(DATASET EXCERPTS)

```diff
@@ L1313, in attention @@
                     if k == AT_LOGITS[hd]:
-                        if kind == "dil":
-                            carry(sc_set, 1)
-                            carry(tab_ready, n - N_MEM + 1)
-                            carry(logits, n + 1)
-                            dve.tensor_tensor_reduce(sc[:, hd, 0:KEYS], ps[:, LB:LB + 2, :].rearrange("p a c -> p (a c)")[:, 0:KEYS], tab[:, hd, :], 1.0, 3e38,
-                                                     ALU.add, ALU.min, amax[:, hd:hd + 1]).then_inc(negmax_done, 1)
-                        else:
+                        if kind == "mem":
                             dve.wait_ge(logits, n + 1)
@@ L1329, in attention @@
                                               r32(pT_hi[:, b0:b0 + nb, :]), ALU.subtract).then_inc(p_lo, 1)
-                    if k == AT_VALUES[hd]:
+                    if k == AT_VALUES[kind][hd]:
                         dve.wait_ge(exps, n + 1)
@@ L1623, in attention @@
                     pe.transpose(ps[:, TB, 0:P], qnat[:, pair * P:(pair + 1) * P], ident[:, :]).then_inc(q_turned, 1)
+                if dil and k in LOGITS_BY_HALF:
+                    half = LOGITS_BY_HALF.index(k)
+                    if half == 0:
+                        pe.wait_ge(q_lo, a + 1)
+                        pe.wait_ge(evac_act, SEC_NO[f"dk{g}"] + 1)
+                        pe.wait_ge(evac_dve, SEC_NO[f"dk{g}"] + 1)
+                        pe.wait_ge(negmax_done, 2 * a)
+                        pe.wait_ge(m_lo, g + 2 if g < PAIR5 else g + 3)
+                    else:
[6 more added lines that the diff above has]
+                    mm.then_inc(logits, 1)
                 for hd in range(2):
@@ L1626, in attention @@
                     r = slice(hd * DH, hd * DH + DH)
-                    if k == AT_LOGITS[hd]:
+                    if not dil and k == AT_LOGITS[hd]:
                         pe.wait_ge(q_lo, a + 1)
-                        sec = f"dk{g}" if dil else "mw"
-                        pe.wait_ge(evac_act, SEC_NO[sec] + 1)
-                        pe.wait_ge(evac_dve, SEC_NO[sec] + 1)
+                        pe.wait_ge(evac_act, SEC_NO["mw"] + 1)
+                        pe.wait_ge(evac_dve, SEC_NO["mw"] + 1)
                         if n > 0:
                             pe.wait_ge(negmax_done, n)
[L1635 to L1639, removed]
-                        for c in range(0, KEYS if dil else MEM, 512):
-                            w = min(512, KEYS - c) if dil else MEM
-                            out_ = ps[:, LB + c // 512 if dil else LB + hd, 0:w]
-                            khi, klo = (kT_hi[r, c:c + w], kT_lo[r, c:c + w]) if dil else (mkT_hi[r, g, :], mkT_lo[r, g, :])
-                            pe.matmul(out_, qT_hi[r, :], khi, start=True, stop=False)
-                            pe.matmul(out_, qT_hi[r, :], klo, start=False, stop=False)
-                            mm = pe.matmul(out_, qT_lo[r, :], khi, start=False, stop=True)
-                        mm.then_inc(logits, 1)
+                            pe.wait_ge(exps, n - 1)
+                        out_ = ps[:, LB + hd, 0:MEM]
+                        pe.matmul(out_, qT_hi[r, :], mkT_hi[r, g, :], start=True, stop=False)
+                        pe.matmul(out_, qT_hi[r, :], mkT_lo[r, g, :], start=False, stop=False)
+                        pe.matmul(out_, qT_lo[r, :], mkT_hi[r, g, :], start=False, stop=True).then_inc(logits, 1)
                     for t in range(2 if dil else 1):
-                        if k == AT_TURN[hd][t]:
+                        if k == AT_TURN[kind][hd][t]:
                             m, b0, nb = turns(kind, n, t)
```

(End DATASET EXCERPTS)

### HOW TO COMPLETE THIS TASK
Start to finish, transcribe the listing above exactly.

### ANSWER TO THIS EXERCISE
```diff
@@ L1313, in attention @@
                     if k == AT_LOGITS[hd]:
-                        if kind == "dil":
-                            carry(sc_set, 1)
-                            carry(tab_ready, n - N_MEM + 1)
-                            carry(logits, n + 1)
-                            dve.tensor_tensor_reduce(sc[:, hd, 0:KEYS], ps[:, LB:LB + 2, :].rearrange("p a c -> p (a c)")[:, 0:KEYS], tab[:, hd, :], 1.0, 3e38,
-                                                     ALU.add, ALU.min, amax[:, hd:hd + 1]).then_inc(negmax_done, 1)
-                        else:
+                        if kind == "mem":
                             dve.wait_ge(logits, n + 1)
@@ L1329, in attention @@
                                               r32(pT_hi[:, b0:b0 + nb, :]), ALU.subtract).then_inc(p_lo, 1)
-                    if k == AT_VALUES[hd]:
+                    if k == AT_VALUES[kind][hd]:
                         dve.wait_ge(exps, n + 1)
@@ L1623, in attention @@
                     pe.transpose(ps[:, TB, 0:P], qnat[:, pair * P:(pair + 1) * P], ident[:, :]).then_inc(q_turned, 1)
+                if dil and k in LOGITS_BY_HALF:
+                    half = LOGITS_BY_HALF.index(k)
+                    if half == 0:
+                        pe.wait_ge(q_lo, a + 1)
+                        pe.wait_ge(evac_act, SEC_NO[f"dk{g}"] + 1)
+                        pe.wait_ge(evac_dve, SEC_NO[f"dk{g}"] + 1)
+                        pe.wait_ge(negmax_done, 2 * a)
+                        pe.wait_ge(m_lo, g + 2 if g < PAIR5 else g + 3)
+                    else:
[6 more added lines that the diff above has]
+                    mm.then_inc(logits, 1)
                 for hd in range(2):
@@ L1626, in attention @@
                     r = slice(hd * DH, hd * DH + DH)
-                    if k == AT_LOGITS[hd]:
+                    if not dil and k == AT_LOGITS[hd]:
                         pe.wait_ge(q_lo, a + 1)
-                        sec = f"dk{g}" if dil else "mw"
-                        pe.wait_ge(evac_act, SEC_NO[sec] + 1)
-                        pe.wait_ge(evac_dve, SEC_NO[sec] + 1)
+                        pe.wait_ge(evac_act, SEC_NO["mw"] + 1)
+                        pe.wait_ge(evac_dve, SEC_NO["mw"] + 1)
                         if n > 0:
                             pe.wait_ge(negmax_done, n)
[L1635 to L1639, removed]
-                        for c in range(0, KEYS if dil else MEM, 512):
-                            w = min(512, KEYS - c) if dil else MEM
-                            out_ = ps[:, LB + c // 512 if dil else LB + hd, 0:w]
-                            khi, klo = (kT_hi[r, c:c + w], kT_lo[r, c:c + w]) if dil else (mkT_hi[r, g, :], mkT_lo[r, g, :])
-                            pe.matmul(out_, qT_hi[r, :], khi, start=True, stop=False)
-                            pe.matmul(out_, qT_hi[r, :], klo, start=False, stop=False)
-                            mm = pe.matmul(out_, qT_lo[r, :], khi, start=False, stop=True)
-                        mm.then_inc(logits, 1)
+                            pe.wait_ge(exps, n - 1)
+                        out_ = ps[:, LB + hd, 0:MEM]
+                        pe.matmul(out_, qT_hi[r, :], mkT_hi[r, g, :], start=True, stop=False)
+                        pe.matmul(out_, qT_hi[r, :], mkT_lo[r, g, :], start=False, stop=False)
+                        pe.matmul(out_, qT_lo[r, :], mkT_hi[r, g, :], start=False, stop=True).then_inc(logits, 1)
                     for t in range(2 if dil else 1):
-                        if k == AT_TURN[hd][t]:
+                        if k == AT_TURN[kind][hd][t]:
                             m, b0, nb = turns(kind, n, t)
```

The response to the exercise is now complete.